• Task instructions:
Print the lines that run from the line with "- The late stage: Around" to the line with "### Why the prediction was wrong", keeping both end lines, exactly as they appear in the entries below, and nothing else.

• Dataset:
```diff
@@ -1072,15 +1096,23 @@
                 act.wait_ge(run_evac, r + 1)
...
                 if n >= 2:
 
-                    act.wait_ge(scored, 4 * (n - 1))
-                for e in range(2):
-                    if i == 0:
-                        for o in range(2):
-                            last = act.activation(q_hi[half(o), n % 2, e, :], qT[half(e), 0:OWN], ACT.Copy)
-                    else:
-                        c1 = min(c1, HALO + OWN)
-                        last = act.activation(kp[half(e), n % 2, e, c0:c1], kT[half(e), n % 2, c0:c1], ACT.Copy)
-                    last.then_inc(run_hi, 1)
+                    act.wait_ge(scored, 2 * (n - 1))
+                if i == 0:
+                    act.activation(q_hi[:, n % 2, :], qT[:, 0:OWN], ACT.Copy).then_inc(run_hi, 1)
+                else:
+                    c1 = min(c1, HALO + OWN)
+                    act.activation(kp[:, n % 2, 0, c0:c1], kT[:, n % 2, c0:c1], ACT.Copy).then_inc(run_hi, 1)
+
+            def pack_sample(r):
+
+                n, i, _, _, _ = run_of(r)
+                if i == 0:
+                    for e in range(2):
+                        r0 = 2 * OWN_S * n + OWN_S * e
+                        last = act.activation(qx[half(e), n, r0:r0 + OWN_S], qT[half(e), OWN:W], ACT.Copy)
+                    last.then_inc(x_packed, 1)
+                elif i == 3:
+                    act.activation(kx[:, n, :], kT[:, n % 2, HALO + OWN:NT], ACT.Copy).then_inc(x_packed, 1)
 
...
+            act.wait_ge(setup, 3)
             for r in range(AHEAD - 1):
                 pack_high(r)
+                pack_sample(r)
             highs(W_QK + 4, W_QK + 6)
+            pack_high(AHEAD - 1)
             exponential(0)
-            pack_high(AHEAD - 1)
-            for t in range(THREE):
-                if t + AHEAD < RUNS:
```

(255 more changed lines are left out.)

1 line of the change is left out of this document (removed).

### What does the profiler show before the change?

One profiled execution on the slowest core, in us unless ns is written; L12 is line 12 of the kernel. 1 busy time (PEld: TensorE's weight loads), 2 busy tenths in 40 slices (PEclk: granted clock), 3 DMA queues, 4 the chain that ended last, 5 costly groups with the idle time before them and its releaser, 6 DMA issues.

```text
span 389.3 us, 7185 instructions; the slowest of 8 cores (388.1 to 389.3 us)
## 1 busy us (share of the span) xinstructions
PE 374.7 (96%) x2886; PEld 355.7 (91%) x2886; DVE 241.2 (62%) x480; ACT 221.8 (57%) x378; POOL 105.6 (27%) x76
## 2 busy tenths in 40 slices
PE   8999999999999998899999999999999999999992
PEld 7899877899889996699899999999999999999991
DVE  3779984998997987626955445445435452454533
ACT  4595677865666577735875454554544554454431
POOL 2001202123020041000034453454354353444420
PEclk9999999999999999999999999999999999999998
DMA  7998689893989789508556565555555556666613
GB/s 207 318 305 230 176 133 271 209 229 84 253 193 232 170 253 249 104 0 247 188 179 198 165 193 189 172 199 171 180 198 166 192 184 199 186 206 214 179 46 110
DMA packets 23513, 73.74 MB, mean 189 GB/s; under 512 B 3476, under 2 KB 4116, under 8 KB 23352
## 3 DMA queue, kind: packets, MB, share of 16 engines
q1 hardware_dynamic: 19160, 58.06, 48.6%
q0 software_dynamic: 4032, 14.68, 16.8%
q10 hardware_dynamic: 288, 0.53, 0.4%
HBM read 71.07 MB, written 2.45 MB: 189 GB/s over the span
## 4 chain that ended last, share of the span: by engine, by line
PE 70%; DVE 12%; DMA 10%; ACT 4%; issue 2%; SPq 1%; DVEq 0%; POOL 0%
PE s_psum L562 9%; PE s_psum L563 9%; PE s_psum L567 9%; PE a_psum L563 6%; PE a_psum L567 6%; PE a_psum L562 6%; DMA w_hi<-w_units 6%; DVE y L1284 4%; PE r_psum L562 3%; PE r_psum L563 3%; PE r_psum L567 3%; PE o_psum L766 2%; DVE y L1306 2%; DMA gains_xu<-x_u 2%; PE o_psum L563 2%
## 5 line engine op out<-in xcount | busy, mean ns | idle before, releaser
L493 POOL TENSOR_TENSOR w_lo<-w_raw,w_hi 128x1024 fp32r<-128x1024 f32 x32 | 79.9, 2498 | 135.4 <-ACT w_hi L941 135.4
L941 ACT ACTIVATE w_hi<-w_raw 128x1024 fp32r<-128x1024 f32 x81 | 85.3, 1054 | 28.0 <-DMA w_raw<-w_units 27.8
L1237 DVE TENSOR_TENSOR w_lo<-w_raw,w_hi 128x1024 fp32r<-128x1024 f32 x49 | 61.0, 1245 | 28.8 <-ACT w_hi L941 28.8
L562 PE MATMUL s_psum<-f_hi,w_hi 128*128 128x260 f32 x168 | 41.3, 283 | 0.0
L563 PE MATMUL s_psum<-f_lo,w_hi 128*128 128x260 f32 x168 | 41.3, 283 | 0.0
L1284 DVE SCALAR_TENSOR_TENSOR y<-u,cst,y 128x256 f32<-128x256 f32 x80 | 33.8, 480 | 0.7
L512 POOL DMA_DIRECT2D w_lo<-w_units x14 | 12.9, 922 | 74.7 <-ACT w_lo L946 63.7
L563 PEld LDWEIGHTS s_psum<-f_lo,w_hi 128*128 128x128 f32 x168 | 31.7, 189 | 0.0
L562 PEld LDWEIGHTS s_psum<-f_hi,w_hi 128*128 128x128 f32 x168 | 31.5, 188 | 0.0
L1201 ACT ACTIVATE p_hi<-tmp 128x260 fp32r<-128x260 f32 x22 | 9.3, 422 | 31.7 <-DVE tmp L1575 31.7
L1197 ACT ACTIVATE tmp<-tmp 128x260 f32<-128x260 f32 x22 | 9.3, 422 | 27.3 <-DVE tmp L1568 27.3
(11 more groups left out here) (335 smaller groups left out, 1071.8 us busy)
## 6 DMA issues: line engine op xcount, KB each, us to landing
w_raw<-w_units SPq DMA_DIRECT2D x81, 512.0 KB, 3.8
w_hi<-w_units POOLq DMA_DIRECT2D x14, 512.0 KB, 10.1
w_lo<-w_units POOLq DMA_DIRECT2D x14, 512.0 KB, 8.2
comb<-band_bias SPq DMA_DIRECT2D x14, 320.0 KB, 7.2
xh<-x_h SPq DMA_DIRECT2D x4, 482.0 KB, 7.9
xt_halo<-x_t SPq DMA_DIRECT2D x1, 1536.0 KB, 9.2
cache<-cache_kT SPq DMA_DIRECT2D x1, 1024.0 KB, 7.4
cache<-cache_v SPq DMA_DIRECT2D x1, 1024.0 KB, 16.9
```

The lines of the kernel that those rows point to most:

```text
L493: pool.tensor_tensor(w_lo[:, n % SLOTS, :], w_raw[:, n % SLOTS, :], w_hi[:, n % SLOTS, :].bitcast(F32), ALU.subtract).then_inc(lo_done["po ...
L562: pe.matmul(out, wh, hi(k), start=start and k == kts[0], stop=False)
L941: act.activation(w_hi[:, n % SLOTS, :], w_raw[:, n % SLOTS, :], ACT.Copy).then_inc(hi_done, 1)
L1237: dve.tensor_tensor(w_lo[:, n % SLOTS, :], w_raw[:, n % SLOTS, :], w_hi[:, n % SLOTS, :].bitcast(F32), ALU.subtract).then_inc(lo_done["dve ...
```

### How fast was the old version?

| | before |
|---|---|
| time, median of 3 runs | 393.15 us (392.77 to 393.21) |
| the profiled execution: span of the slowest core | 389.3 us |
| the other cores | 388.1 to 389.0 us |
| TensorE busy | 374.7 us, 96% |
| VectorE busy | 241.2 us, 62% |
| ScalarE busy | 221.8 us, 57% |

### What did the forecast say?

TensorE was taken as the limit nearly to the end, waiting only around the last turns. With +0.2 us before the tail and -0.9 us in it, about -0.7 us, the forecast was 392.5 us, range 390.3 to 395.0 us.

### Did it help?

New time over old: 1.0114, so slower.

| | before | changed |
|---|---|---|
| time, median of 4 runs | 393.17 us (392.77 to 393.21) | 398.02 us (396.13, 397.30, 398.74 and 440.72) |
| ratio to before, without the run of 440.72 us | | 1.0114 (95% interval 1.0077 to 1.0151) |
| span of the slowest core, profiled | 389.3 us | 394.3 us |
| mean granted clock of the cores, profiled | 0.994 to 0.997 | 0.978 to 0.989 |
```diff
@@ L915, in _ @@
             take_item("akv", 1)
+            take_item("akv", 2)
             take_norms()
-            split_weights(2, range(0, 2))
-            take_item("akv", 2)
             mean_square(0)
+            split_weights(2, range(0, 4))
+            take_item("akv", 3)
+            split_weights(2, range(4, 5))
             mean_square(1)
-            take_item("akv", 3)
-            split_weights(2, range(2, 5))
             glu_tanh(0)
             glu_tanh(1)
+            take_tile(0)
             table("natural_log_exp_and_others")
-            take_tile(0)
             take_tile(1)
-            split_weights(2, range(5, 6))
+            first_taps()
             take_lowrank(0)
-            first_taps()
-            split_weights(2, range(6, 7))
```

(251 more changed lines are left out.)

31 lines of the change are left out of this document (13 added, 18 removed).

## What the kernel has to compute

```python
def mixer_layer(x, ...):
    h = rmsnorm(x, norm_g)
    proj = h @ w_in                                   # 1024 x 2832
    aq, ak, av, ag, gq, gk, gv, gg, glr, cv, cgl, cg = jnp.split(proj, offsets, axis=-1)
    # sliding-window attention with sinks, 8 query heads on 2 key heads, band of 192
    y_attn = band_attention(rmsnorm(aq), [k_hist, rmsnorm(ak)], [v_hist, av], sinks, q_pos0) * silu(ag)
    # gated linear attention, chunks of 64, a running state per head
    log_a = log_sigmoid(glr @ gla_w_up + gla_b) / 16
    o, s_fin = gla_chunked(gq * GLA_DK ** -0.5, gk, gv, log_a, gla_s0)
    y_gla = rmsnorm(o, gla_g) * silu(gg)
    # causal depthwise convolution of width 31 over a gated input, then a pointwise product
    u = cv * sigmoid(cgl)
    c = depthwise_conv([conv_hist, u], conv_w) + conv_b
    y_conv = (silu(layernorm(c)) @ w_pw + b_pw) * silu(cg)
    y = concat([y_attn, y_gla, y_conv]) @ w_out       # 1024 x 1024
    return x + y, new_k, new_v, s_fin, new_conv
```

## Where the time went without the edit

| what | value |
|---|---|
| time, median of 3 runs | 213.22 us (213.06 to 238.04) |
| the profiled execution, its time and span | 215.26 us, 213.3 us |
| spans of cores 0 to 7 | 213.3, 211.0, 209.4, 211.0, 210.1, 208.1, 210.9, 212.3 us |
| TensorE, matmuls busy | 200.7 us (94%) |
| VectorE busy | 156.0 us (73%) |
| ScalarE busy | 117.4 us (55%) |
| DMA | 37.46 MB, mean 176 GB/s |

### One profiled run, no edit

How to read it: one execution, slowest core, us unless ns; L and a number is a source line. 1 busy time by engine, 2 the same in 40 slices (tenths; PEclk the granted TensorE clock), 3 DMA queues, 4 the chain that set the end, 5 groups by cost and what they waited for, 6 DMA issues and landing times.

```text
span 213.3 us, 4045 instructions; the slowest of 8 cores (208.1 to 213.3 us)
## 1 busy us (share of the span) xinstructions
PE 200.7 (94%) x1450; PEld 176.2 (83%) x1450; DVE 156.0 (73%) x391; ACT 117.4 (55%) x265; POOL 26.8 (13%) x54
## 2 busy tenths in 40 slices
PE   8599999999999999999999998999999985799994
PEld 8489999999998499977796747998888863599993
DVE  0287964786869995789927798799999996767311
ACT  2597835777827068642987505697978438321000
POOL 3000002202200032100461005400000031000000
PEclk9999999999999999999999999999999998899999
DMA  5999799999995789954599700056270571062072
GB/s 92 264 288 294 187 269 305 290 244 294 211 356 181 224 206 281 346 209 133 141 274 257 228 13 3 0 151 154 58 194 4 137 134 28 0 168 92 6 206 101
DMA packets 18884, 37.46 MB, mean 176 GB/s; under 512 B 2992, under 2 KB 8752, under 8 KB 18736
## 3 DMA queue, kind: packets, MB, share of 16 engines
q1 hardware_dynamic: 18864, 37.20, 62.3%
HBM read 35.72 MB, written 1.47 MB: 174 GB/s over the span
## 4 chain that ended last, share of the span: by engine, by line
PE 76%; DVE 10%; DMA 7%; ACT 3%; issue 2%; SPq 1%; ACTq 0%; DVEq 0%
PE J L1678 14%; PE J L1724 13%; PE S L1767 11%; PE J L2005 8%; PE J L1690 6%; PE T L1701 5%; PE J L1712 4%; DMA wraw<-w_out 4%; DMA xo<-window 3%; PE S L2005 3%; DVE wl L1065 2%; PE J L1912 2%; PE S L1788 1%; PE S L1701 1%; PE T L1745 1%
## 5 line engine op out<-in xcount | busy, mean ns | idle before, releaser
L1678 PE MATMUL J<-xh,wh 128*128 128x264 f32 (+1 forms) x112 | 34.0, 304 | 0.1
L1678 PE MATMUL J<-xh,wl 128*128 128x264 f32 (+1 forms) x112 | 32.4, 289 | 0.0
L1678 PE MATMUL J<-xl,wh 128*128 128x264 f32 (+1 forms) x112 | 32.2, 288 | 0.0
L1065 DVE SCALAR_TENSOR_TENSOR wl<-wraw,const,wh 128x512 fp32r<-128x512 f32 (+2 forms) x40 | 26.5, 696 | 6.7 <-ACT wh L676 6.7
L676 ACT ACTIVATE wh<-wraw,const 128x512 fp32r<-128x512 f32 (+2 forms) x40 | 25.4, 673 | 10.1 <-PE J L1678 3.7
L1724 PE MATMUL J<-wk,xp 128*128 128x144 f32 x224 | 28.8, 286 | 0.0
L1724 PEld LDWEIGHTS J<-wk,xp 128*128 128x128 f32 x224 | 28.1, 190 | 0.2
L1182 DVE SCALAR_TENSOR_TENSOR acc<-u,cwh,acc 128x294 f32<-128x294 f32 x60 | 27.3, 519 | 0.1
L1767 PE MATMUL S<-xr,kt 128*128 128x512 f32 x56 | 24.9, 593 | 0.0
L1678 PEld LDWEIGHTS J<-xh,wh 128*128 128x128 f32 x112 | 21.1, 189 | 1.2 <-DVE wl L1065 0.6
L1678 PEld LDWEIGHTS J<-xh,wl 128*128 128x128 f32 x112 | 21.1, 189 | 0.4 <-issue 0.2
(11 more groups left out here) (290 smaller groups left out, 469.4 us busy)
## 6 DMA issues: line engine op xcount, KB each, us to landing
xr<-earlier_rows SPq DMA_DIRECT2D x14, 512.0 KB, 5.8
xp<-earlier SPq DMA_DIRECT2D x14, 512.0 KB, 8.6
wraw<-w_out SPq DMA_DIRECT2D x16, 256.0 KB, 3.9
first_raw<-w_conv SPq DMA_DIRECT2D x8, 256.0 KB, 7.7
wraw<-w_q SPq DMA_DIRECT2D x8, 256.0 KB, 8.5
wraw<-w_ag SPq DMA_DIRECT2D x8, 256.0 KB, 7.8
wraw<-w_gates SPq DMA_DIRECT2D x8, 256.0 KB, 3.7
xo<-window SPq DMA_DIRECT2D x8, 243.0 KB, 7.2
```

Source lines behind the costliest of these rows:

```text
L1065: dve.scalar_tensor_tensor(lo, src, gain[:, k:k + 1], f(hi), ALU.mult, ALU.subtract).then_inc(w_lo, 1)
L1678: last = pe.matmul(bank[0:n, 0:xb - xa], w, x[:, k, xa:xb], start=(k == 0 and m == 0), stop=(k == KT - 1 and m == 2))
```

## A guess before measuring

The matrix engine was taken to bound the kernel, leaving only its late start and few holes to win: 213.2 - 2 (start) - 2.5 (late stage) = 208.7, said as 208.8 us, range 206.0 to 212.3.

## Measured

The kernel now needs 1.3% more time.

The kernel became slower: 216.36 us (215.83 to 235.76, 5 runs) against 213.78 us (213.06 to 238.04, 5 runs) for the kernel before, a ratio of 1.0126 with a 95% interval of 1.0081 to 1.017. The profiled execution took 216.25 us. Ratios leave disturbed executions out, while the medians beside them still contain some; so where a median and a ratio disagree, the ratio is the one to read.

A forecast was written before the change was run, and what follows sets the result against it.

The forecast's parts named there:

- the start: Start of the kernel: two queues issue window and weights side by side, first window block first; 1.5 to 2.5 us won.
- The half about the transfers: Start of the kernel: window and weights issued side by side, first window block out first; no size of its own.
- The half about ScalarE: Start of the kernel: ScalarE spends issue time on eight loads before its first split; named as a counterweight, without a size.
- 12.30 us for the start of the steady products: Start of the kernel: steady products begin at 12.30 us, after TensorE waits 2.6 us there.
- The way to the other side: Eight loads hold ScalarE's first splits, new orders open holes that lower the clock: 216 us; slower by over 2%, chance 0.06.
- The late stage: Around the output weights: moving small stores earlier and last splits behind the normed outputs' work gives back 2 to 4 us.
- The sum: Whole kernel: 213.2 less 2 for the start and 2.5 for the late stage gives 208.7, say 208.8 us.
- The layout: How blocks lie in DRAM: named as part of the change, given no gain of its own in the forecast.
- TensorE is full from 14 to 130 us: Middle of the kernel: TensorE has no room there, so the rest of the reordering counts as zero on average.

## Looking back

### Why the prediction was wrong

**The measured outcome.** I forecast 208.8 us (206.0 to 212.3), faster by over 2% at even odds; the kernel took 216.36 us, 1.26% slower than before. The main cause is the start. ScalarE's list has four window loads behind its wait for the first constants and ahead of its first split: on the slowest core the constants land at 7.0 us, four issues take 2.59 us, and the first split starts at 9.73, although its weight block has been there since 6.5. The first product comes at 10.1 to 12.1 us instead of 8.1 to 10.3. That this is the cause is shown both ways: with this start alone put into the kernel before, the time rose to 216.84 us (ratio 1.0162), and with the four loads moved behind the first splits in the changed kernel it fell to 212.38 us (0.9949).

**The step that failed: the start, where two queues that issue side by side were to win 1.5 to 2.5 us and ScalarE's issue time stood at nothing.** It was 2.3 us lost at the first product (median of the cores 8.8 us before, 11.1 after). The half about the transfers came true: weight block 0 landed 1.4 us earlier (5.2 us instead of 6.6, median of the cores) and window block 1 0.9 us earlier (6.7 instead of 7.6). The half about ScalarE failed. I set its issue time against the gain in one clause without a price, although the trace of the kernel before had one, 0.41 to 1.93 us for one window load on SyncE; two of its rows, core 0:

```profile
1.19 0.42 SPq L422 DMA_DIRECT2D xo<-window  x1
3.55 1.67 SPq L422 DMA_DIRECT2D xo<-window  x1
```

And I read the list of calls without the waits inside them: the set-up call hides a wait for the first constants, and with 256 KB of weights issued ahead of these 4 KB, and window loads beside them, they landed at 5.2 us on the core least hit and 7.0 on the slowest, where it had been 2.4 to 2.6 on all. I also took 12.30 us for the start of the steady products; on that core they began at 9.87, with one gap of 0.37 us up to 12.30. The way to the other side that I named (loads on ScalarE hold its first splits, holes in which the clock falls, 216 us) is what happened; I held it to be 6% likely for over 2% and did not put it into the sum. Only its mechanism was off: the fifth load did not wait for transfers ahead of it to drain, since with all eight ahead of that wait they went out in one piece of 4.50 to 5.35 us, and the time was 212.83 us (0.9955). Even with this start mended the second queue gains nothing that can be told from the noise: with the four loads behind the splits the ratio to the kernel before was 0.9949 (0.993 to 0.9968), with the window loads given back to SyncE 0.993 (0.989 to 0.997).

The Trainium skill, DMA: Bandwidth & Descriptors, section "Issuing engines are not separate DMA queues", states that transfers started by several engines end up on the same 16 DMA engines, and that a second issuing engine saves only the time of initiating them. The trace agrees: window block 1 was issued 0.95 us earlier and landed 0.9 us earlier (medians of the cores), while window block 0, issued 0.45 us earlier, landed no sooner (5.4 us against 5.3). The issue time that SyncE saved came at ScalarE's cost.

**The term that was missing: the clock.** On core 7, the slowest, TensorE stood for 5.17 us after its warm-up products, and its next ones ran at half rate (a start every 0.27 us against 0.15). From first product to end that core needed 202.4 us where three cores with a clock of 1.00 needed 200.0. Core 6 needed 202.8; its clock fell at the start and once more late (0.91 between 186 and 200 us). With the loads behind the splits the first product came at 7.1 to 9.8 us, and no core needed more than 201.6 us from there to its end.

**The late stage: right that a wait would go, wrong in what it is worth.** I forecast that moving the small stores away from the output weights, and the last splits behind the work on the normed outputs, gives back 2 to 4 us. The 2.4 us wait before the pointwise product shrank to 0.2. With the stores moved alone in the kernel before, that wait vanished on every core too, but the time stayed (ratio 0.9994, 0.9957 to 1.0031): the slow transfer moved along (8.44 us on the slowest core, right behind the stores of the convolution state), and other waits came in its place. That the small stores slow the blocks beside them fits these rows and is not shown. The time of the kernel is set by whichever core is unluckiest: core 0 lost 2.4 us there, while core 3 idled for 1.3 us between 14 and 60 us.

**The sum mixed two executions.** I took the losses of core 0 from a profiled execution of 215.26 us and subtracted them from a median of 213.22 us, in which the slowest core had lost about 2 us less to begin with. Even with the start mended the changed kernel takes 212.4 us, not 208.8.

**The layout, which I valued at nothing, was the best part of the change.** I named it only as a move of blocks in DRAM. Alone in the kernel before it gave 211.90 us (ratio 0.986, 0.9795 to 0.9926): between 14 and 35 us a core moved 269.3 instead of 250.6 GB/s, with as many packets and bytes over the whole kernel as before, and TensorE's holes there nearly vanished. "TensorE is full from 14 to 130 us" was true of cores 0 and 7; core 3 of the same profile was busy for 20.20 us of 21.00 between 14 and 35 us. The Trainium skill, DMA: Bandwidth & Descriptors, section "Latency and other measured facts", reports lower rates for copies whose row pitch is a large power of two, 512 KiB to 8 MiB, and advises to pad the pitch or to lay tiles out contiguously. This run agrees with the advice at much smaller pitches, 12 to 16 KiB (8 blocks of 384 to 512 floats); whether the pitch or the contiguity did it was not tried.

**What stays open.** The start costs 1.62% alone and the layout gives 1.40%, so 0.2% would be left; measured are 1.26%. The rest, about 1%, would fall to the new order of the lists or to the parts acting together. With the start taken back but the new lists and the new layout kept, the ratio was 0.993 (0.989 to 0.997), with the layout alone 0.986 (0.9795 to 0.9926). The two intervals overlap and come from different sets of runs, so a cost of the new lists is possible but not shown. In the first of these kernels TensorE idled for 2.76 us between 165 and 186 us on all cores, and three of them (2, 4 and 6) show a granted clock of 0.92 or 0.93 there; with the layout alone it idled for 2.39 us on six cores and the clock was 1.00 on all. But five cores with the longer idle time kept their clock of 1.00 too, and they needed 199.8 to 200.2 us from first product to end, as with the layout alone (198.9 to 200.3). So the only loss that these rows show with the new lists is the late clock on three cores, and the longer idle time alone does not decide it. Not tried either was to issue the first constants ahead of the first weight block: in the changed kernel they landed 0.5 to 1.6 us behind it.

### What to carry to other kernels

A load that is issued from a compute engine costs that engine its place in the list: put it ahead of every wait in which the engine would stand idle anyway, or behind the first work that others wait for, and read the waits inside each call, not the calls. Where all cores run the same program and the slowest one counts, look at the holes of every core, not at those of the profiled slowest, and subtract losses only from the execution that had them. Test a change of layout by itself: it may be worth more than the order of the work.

• Solution below:
- The late stage: Around the output weights: moving small stores earlier and last splits behind the normed outputs' work gives back 2 to 4 us.
- The sum: Whole kernel: 213.2 less 2 for the start and 2.5 for the late stage gives 208.7, say 208.8 us.
- The layout: How blocks lie in DRAM: named as part of the change, given no gain of its own in the forecast.
- TensorE is full from 14 to 130 us: Middle of the kernel: TensorE has no room there, so the rest of the reordering counts as zero on average.

## Looking back

### Why the prediction was wrong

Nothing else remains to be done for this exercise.